(Collected data entries)
┄┄┄┄┄┄┄┄┄┄

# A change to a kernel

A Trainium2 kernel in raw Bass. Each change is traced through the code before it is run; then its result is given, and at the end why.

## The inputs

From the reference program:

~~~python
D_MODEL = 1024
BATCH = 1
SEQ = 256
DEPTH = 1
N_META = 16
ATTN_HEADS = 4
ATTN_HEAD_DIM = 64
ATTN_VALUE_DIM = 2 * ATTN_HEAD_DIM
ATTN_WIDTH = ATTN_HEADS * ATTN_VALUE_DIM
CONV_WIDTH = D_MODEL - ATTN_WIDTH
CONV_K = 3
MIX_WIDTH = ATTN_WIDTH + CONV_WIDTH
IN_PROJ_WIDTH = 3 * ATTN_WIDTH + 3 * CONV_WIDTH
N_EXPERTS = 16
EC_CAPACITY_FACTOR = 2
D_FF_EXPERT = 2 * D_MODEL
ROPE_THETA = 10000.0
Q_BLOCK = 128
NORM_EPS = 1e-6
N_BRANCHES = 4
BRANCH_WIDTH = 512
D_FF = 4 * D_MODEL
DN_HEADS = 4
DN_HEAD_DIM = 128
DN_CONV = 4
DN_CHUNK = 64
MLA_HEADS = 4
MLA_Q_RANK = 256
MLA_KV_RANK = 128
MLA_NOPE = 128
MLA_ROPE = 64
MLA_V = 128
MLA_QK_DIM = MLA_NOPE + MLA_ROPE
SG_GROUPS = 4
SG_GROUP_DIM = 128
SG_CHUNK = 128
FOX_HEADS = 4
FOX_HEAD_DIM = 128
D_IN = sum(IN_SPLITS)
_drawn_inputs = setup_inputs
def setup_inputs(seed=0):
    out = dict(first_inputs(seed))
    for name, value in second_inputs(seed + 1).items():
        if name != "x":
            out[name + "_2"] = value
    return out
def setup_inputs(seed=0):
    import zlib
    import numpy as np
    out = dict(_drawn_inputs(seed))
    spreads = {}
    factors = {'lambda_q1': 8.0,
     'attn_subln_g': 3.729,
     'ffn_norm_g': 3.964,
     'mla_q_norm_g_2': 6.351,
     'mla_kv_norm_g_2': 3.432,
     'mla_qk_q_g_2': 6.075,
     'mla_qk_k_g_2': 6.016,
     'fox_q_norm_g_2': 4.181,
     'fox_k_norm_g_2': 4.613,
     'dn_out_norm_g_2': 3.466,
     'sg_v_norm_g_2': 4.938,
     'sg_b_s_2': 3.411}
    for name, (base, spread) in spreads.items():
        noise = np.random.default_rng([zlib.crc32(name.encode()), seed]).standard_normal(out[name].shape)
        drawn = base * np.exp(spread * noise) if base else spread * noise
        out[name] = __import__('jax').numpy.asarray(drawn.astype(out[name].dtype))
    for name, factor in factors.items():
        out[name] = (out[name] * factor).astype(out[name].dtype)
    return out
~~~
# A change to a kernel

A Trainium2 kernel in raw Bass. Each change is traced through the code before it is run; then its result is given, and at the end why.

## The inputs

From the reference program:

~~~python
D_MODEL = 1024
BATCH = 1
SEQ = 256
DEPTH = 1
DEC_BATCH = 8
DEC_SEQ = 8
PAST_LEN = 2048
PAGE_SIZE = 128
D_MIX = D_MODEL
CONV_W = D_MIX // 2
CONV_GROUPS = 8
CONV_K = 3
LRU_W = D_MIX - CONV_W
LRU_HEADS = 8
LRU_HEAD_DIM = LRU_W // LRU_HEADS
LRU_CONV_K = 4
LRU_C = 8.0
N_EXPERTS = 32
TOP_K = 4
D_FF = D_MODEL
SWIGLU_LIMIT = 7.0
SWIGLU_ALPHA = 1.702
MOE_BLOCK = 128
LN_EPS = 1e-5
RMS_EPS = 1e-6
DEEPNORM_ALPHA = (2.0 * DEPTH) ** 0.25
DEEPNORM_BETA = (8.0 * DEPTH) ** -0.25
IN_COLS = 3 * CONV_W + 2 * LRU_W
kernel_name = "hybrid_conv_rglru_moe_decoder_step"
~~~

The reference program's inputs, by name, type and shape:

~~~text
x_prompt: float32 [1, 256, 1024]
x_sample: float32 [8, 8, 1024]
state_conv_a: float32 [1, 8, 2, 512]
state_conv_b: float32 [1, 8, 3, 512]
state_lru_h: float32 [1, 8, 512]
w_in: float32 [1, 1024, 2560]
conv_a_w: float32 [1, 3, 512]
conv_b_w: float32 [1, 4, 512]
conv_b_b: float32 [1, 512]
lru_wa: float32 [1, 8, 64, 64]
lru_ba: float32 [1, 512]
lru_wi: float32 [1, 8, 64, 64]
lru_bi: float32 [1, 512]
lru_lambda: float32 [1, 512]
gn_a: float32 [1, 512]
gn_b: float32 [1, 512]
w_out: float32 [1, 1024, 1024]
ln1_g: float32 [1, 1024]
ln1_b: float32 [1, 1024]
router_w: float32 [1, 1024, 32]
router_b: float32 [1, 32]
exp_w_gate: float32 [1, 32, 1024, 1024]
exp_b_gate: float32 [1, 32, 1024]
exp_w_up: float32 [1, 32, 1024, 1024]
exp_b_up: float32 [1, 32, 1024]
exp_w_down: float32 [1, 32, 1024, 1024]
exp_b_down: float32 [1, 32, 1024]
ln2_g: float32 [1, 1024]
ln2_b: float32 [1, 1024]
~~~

┄┄┄┄┄┄┄┄┄┄

:: EXERCISE ::
From the records above, retype only the lines starting at the line that contains "DN_HEADS = 4" and ending at the line that contains "for name, value", both included.

:: SOLUTION BELOW ::
DN_HEADS = 4
DN_HEAD_DIM = 128
DN_CONV = 4
DN_CHUNK = 64
MLA_HEADS = 4
MLA_Q_RANK = 256
MLA_KV_RANK = 128
MLA_NOPE = 128
MLA_ROPE = 64
MLA_V = 128
MLA_QK_DIM = MLA_NOPE + MLA_ROPE
SG_GROUPS = 4
SG_GROUP_DIM = 128
SG_CHUNK = 128
FOX_HEADS = 4
FOX_HEAD_DIM = 128
D_IN = sum(IN_SPLITS)
_drawn_inputs = setup_inputs
def setup_inputs(seed=0):
    out = dict(first_inputs(seed))
    for name, value in second_inputs(seed + 1).items():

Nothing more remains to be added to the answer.